**YOUR GOAL**
Locate the line that contains "ssd_norm_g: float32 [1, 1024]" in the entries below, then repeat it and every following line through the line that contains "w_down: float32 [1, 2816, 1024]", exactly, and no others.

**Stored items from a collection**
========

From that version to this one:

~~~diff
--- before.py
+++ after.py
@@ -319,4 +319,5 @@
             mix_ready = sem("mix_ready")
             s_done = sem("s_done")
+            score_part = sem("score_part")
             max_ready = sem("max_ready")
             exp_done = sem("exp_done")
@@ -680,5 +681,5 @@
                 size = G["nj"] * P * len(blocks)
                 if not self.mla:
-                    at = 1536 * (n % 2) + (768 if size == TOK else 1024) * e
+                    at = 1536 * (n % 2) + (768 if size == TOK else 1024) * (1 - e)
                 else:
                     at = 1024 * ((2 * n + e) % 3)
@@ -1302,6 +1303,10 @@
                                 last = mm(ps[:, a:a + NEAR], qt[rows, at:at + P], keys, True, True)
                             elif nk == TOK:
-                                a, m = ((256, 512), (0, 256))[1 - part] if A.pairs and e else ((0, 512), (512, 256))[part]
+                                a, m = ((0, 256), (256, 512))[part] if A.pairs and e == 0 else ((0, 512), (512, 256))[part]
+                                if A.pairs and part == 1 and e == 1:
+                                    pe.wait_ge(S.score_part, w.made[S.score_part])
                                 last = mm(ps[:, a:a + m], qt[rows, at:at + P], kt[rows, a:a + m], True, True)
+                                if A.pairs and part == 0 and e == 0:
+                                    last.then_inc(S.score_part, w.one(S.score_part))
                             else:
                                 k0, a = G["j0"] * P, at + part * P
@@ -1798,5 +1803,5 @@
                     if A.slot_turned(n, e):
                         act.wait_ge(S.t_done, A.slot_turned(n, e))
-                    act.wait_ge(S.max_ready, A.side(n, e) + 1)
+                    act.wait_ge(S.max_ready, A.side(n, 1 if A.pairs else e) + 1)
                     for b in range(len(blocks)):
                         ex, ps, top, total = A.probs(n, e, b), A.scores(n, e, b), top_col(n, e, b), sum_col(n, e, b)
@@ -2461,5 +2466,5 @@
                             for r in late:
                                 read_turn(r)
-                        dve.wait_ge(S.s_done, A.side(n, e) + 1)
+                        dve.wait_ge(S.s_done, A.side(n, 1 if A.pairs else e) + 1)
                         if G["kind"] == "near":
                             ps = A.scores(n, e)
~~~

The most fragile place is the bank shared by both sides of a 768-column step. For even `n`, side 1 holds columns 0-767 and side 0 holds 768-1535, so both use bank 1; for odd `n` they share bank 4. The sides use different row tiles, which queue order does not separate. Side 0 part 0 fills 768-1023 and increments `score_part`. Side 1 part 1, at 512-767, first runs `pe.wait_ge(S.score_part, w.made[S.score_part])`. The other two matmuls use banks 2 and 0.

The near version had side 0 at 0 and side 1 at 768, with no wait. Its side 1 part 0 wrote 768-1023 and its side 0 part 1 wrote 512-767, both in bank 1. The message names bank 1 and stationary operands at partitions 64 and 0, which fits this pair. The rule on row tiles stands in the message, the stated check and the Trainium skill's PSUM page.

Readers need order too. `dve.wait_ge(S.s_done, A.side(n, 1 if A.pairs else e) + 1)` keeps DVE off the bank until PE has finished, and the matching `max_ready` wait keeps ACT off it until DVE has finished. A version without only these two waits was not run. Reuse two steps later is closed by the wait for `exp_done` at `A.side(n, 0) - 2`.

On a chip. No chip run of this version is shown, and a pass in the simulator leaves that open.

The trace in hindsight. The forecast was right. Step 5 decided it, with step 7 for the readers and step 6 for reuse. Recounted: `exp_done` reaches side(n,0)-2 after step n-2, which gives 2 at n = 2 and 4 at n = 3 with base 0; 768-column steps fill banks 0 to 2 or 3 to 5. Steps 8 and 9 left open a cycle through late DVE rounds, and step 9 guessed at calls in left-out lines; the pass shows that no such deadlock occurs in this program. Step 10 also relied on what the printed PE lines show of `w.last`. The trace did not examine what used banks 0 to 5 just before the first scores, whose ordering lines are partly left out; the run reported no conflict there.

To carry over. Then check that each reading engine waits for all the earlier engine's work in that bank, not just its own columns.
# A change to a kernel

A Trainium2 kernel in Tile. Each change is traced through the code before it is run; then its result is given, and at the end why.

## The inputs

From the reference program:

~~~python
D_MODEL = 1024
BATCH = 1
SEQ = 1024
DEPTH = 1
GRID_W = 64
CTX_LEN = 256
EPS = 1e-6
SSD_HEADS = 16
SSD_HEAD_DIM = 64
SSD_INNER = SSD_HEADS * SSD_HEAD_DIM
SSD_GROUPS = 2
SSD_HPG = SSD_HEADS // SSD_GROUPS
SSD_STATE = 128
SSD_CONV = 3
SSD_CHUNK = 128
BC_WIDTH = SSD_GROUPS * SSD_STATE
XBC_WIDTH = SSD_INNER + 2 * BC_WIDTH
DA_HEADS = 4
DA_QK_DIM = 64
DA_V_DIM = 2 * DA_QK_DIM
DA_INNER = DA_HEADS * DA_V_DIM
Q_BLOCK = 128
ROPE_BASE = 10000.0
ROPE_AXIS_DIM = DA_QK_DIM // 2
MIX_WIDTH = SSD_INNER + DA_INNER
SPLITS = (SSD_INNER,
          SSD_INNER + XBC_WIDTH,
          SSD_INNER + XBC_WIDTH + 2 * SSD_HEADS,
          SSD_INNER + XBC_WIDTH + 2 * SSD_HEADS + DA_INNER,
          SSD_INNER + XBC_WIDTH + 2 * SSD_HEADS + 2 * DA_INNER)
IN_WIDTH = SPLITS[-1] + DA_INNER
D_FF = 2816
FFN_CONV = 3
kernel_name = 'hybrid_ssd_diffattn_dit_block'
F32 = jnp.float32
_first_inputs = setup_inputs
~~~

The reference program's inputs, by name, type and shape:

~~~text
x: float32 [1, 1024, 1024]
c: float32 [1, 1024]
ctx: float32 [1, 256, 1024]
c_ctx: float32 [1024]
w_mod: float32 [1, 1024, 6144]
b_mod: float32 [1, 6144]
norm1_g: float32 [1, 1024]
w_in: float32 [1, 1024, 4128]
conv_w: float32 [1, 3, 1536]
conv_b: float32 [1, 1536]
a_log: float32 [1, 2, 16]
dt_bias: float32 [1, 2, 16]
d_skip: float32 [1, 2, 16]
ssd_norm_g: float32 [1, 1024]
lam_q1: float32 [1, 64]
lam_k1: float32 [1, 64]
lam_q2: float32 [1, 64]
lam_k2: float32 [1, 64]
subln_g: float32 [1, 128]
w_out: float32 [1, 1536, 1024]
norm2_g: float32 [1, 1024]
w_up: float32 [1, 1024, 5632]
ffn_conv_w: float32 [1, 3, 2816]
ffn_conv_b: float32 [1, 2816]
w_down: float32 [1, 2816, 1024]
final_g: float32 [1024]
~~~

========

**SOLUTION TO THIS TASK**
ssd_norm_g: float32 [1, 1024]
lam_q1: float32 [1, 64]
lam_k1: float32 [1, 64]
lam_q2: float32 [1, 64]
lam_k2: float32 [1, 64]
subln_g: float32 [1, 128]
w_out: float32 [1, 1536, 1024]
norm2_g: float32 [1, 1024]
w_up: float32 [1, 1024, 5632]
ffn_conv_w: float32 [1, 3, 2816]
ffn_conv_b: float32 [1, 2816]
w_down: float32 [1, 2816, 1024]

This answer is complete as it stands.